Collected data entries
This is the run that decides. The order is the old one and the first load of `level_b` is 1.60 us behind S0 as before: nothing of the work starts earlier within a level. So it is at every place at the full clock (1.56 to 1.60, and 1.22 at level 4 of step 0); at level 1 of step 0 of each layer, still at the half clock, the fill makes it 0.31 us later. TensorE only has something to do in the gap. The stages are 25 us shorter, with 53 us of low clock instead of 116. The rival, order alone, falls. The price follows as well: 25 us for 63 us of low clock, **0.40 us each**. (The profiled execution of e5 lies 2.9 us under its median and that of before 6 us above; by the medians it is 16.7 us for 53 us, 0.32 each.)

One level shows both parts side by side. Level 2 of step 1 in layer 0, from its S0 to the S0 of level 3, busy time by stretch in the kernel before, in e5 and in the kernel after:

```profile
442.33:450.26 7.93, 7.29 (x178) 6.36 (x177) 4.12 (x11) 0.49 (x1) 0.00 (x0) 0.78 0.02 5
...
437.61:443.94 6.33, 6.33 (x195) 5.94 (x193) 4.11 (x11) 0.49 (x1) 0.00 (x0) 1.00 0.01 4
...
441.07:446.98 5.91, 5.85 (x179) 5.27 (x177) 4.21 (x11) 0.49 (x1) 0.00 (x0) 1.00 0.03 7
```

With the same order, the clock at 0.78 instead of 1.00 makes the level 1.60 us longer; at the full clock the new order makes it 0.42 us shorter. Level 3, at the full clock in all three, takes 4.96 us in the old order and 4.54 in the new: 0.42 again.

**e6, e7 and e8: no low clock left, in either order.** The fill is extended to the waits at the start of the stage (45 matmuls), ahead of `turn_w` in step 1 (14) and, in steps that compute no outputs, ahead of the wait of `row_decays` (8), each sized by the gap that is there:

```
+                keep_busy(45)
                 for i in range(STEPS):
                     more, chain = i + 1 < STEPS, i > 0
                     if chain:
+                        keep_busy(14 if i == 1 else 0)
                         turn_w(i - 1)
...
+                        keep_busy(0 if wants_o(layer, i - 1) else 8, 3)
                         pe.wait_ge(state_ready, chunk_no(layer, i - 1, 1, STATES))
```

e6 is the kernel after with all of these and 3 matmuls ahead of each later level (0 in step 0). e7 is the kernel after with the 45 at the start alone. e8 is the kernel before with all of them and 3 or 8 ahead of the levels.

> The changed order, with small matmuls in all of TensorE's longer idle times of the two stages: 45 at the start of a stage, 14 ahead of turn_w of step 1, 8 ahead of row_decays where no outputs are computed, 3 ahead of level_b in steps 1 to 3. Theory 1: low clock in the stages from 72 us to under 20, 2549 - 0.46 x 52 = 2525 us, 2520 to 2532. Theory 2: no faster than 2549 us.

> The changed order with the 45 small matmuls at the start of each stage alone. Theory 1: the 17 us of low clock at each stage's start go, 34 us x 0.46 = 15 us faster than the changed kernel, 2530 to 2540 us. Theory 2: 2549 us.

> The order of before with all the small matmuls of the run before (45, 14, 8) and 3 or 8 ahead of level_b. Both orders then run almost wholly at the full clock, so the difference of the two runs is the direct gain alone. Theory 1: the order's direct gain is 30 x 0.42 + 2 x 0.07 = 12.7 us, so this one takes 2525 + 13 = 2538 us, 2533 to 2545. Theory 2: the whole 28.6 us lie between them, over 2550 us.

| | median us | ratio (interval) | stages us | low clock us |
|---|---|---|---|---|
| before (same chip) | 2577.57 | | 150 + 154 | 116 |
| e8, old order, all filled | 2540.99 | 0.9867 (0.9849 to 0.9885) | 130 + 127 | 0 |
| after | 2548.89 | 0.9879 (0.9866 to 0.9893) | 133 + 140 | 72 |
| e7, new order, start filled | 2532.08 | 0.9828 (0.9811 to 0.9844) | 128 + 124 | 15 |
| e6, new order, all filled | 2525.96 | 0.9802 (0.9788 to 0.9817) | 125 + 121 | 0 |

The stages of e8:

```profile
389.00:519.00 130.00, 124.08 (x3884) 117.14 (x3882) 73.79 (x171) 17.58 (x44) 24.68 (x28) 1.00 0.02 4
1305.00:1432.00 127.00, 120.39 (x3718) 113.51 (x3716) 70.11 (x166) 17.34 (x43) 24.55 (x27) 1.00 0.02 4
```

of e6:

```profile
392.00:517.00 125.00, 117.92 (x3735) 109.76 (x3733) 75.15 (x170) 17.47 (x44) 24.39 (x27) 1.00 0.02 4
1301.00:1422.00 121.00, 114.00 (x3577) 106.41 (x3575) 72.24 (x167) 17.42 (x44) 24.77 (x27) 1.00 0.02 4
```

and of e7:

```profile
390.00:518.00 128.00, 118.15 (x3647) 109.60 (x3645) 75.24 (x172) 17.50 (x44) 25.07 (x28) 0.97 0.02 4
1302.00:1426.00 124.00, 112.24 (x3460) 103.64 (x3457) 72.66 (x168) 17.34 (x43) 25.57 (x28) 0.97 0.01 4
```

§ Action item
Lines with "filled": find them in the data and copy each one.

§ Answer to the problem
| e8, old order, all filled | 2540.99 | 0.9867 (0.9849 to 0.9885) | 130 + 127 | 0 |
| e7, new order, start filled | 2532.08 | 0.9828 (0.9811 to 0.9844) | 128 + 124 | 15 |
| e6, new order, all filled | 2525.96 | 0.9802 (0.9788 to 0.9817) | 125 + 121 | 0 |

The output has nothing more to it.